### Exercise
Check every line of the material below for the string "remains", and return the ones that have it.

### Task inputs
--- START ---
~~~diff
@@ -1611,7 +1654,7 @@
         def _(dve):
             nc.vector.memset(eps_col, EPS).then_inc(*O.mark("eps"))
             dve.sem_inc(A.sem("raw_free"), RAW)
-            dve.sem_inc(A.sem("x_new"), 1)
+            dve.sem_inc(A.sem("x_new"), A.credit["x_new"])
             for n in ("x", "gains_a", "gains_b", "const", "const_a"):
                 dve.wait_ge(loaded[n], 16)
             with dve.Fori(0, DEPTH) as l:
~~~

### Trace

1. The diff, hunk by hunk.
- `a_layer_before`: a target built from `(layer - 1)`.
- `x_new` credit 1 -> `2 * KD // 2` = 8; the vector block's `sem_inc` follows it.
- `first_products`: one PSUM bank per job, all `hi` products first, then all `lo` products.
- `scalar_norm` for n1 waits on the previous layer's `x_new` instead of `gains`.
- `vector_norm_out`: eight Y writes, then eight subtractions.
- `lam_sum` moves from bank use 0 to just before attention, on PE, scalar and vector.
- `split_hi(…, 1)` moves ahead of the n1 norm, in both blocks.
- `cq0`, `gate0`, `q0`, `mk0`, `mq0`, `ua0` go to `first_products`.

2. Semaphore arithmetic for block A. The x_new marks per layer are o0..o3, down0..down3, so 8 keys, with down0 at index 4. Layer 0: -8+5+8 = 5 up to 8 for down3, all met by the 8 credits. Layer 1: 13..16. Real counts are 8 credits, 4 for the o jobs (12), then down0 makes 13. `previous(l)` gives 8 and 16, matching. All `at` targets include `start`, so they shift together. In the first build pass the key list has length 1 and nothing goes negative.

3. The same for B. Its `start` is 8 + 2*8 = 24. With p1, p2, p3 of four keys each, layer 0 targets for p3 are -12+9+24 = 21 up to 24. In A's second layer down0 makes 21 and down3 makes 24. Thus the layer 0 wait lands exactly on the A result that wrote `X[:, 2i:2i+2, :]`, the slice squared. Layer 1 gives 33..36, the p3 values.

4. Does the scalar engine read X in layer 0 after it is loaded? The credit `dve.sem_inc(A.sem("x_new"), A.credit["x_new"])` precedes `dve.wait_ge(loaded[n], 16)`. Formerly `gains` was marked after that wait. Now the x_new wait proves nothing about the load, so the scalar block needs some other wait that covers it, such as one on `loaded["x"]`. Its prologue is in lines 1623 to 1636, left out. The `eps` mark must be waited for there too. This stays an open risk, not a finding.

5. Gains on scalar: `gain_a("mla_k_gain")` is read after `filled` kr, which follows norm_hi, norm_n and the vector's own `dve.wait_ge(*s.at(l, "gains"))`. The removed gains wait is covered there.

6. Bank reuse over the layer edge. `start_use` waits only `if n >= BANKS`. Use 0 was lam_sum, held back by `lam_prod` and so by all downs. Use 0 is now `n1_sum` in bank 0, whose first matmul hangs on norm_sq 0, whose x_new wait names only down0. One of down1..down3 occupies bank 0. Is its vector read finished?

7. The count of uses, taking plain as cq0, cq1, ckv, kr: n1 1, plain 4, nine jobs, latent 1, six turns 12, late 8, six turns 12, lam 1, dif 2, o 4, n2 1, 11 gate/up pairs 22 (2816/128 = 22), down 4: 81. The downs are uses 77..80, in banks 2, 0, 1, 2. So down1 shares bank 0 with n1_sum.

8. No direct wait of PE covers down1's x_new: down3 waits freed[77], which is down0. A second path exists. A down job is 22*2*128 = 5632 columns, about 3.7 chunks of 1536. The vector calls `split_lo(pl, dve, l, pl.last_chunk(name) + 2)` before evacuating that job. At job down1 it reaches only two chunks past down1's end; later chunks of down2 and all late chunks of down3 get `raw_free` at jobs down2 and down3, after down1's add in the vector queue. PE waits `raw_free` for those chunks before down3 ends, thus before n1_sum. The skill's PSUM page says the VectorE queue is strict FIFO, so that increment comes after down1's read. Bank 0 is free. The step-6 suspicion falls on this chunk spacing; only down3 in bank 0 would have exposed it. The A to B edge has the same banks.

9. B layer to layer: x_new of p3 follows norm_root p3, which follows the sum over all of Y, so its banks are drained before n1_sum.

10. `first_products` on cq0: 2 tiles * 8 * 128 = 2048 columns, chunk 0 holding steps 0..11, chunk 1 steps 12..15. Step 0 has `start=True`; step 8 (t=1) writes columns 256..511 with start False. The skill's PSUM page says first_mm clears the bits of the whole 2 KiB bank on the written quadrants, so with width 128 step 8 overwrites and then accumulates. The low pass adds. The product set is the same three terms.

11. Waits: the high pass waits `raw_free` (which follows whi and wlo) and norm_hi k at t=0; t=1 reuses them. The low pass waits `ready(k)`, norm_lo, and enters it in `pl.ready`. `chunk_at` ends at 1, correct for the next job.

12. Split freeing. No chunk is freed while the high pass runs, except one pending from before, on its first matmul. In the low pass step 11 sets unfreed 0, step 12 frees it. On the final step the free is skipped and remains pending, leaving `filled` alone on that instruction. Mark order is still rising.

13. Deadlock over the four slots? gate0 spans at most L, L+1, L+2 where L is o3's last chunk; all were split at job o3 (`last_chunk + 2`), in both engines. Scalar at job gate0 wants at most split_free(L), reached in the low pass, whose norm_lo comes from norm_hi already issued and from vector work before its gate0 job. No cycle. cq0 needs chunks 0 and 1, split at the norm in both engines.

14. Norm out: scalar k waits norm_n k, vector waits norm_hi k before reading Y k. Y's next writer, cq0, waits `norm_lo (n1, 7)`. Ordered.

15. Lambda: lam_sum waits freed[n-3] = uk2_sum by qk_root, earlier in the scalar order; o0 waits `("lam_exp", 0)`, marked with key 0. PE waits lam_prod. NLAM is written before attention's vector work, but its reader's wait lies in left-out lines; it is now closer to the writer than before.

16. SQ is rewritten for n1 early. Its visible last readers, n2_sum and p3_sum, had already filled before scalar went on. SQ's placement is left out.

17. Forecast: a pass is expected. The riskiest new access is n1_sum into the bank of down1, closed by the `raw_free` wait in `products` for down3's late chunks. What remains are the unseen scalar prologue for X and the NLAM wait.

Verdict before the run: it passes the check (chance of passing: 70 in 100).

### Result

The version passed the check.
--- END ---
### Completed task
12. Split freeing. No chunk is freed while the high pass runs, except one pending from before, on its first matmul. In the low pass step 11 sets unfreed 0, step 12 frees it. On the final step the free is skipped and remains pending, leaving `filled` alone on that instruction. Mark order is still rising.
17. Forecast: a pass is expected. The riskiest new access is n1_sum into the bank of down1, closed by the `raw_free` wait in `products` for down3's late chunks. What remains are the unseen scalar prologue for X and the NLAM wait.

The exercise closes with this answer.